# [EXCERPTED RECORDS]
==================================================

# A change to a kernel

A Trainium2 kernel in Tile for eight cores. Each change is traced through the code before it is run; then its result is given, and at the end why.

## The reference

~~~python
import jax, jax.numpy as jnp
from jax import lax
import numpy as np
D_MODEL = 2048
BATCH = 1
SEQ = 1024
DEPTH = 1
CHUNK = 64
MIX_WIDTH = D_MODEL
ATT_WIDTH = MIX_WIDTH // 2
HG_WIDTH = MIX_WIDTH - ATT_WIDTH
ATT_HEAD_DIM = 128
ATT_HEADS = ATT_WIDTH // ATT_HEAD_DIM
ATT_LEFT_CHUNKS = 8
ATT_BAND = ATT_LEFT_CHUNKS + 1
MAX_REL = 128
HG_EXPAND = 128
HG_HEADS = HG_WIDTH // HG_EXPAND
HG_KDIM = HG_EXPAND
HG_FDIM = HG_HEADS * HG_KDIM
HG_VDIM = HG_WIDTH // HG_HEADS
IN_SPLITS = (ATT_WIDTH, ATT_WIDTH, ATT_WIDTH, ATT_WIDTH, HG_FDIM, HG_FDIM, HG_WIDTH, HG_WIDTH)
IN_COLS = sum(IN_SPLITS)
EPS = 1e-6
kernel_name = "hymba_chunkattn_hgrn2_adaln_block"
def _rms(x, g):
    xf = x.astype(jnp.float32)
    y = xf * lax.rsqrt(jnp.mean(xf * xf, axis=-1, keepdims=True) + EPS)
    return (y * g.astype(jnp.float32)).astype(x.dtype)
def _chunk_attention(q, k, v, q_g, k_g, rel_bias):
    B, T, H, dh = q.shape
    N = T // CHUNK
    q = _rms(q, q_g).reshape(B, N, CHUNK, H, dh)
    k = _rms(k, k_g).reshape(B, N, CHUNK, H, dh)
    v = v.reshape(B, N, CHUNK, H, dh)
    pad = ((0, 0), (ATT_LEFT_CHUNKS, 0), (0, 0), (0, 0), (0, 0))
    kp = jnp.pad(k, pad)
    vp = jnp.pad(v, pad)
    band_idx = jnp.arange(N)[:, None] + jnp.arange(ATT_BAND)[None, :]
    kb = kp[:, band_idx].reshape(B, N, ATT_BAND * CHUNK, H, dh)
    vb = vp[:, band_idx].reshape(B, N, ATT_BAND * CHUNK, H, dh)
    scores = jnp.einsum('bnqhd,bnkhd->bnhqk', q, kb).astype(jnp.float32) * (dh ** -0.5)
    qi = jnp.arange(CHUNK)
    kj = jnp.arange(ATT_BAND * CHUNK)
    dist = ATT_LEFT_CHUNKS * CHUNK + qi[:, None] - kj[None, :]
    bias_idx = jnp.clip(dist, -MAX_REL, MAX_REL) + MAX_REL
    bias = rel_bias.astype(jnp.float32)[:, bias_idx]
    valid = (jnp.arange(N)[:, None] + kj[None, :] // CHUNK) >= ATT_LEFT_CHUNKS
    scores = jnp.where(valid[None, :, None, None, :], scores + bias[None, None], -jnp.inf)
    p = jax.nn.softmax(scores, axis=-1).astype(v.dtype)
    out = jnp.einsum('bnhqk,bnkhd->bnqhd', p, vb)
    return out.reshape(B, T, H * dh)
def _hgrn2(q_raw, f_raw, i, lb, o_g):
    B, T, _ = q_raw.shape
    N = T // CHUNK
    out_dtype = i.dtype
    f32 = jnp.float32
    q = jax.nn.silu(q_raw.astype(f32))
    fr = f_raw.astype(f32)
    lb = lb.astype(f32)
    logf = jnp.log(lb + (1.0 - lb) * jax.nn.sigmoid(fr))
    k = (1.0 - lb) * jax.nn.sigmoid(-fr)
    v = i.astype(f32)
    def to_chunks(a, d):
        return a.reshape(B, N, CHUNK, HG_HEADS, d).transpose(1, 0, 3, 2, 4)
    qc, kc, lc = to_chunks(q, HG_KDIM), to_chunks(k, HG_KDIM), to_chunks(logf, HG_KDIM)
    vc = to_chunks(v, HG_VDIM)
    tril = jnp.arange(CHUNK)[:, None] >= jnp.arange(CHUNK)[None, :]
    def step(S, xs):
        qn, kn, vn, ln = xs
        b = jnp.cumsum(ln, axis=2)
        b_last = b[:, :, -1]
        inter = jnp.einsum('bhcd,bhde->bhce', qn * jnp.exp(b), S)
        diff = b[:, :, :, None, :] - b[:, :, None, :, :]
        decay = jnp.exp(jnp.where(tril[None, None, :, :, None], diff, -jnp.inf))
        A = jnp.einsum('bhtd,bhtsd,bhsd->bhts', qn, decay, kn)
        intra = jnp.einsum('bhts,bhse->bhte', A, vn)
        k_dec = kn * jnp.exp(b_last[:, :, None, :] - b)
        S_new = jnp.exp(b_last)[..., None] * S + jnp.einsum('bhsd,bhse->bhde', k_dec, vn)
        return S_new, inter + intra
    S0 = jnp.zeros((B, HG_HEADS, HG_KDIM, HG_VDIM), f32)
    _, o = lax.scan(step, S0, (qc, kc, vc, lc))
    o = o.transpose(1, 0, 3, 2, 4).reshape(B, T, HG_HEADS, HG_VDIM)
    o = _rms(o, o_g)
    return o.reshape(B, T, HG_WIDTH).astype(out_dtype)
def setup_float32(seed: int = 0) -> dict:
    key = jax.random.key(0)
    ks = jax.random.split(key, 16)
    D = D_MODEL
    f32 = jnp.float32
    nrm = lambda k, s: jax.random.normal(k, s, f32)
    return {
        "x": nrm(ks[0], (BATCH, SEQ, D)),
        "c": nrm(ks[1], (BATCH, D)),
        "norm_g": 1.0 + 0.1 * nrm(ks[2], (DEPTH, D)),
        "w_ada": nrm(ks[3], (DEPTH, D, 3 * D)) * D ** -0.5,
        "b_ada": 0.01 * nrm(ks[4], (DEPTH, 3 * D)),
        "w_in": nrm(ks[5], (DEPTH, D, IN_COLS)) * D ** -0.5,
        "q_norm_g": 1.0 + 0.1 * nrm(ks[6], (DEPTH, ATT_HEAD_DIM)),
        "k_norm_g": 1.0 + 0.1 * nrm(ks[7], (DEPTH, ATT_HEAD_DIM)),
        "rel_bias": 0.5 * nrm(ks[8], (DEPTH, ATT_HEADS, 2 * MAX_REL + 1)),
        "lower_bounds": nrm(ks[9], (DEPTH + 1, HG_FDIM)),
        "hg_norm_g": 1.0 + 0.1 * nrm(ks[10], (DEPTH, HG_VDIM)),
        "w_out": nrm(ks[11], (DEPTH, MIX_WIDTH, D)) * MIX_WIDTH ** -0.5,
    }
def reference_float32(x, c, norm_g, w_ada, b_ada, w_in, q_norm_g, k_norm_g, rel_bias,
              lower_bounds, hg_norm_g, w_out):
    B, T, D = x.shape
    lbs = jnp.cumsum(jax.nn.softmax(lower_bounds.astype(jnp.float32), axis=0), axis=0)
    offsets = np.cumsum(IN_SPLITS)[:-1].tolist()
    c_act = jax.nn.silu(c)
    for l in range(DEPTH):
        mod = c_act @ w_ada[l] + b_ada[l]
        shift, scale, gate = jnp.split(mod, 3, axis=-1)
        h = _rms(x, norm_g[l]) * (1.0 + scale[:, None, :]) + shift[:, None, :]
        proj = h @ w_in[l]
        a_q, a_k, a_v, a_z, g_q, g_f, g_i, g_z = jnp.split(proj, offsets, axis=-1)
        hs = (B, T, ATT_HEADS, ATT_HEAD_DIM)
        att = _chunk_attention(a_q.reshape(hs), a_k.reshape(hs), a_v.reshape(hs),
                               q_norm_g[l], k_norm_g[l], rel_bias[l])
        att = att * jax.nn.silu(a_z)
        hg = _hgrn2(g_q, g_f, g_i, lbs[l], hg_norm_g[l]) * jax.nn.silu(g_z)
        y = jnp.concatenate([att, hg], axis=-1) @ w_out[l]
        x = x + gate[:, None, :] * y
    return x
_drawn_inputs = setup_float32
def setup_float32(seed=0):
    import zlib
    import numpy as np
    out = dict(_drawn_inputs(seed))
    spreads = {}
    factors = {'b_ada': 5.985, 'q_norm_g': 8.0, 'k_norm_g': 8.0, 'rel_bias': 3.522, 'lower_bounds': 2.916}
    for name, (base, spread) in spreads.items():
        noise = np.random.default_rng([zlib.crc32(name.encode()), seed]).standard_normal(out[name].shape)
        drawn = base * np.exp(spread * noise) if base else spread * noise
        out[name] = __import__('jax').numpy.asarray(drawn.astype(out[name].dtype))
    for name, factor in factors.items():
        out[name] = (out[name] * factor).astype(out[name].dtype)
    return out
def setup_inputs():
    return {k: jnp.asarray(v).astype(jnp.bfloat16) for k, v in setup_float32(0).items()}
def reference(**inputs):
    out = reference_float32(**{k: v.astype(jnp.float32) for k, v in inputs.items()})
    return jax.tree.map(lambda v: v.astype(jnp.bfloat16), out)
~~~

==================================================

# [WORK ORDER]
Begin with the line above that has "diff = b[:, :, :, None, :]" and continue through the line that has "B, T, D = x.shape", setting each one down exactly. Stop there.

# [THE COMPLETED TASK]
        diff = b[:, :, :, None, :] - b[:, :, None, :, :]
        decay = jnp.exp(jnp.where(tril[None, None, :, :, None], diff, -jnp.inf))
        A = jnp.einsum('bhtd,bhtsd,bhsd->bhts', qn, decay, kn)
        intra = jnp.einsum('bhts,bhse->bhte', A, vn)
        k_dec = kn * jnp.exp(b_last[:, :, None, :] - b)
        S_new = jnp.exp(b_last)[..., None] * S + jnp.einsum('bhsd,bhse->bhde', k_dec, vn)
        return S_new, inter + intra
    S0 = jnp.zeros((B, HG_HEADS, HG_KDIM, HG_VDIM), f32)
    _, o = lax.scan(step, S0, (qc, kc, vc, lc))
    o = o.transpose(1, 0, 3, 2, 4).reshape(B, T, HG_HEADS, HG_VDIM)
    o = _rms(o, o_g)
    return o.reshape(B, T, HG_WIDTH).astype(out_dtype)
def setup_float32(seed: int = 0) -> dict:
    key = jax.random.key(0)
    ks = jax.random.split(key, 16)
    D = D_MODEL
    f32 = jnp.float32
    nrm = lambda k, s: jax.random.normal(k, s, f32)
    return {
        "x": nrm(ks[0], (BATCH, SEQ, D)),
        "c": nrm(ks[1], (BATCH, D)),
        "norm_g": 1.0 + 0.1 * nrm(ks[2], (DEPTH, D)),
        "w_ada": nrm(ks[3], (DEPTH, D, 3 * D)) * D ** -0.5,
        "b_ada": 0.01 * nrm(ks[4], (DEPTH, 3 * D)),
        "w_in": nrm(ks[5], (DEPTH, D, IN_COLS)) * D ** -0.5,
        "q_norm_g": 1.0 + 0.1 * nrm(ks[6], (DEPTH, ATT_HEAD_DIM)),
        "k_norm_g": 1.0 + 0.1 * nrm(ks[7], (DEPTH, ATT_HEAD_DIM)),
        "rel_bias": 0.5 * nrm(ks[8], (DEPTH, ATT_HEADS, 2 * MAX_REL + 1)),
        "lower_bounds": nrm(ks[9], (DEPTH + 1, HG_FDIM)),
        "hg_norm_g": 1.0 + 0.1 * nrm(ks[10], (DEPTH, HG_VDIM)),
        "w_out": nrm(ks[11], (DEPTH, MIX_WIDTH, D)) * MIX_WIDTH ** -0.5,
    }
def reference_float32(x, c, norm_g, w_ada, b_ada, w_in, q_norm_g, k_norm_g, rel_bias,
              lower_bounds, hg_norm_g, w_out):
    B, T, D = x.shape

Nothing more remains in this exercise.